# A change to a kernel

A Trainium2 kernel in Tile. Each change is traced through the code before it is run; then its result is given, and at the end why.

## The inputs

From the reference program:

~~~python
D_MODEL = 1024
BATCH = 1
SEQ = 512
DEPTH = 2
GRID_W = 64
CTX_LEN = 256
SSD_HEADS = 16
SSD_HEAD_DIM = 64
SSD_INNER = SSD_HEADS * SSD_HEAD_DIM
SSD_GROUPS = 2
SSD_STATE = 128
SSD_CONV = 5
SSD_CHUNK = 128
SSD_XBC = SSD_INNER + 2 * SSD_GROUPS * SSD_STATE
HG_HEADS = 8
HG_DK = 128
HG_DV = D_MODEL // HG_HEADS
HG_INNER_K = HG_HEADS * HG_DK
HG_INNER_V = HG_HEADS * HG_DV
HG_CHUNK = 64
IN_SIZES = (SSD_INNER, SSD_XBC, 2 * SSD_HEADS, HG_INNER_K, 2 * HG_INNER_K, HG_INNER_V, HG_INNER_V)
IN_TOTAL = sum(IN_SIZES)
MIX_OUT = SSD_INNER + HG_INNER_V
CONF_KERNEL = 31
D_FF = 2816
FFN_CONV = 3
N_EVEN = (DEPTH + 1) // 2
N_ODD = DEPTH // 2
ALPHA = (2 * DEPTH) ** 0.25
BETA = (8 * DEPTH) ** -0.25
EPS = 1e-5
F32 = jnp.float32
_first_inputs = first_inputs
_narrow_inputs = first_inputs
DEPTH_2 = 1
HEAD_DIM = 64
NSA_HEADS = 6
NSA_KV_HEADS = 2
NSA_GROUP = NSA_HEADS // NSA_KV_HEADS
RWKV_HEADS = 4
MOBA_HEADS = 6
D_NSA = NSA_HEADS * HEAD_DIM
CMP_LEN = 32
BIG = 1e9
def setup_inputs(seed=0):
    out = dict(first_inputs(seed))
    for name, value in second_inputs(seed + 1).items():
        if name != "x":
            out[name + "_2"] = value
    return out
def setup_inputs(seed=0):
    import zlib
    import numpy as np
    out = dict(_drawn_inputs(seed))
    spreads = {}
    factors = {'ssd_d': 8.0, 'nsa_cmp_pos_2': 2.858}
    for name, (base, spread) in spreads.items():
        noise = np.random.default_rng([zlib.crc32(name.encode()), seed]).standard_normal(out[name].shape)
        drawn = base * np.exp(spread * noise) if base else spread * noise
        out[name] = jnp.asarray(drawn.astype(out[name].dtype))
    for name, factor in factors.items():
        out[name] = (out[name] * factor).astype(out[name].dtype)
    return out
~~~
******
Problem requirements: Search the data above for the string "zlib" and report each line that holds it.

Response box:
    import zlib
        noise = np.random.default_rng([zlib.crc32(name.encode()), seed]).standard_normal(out[name].shape)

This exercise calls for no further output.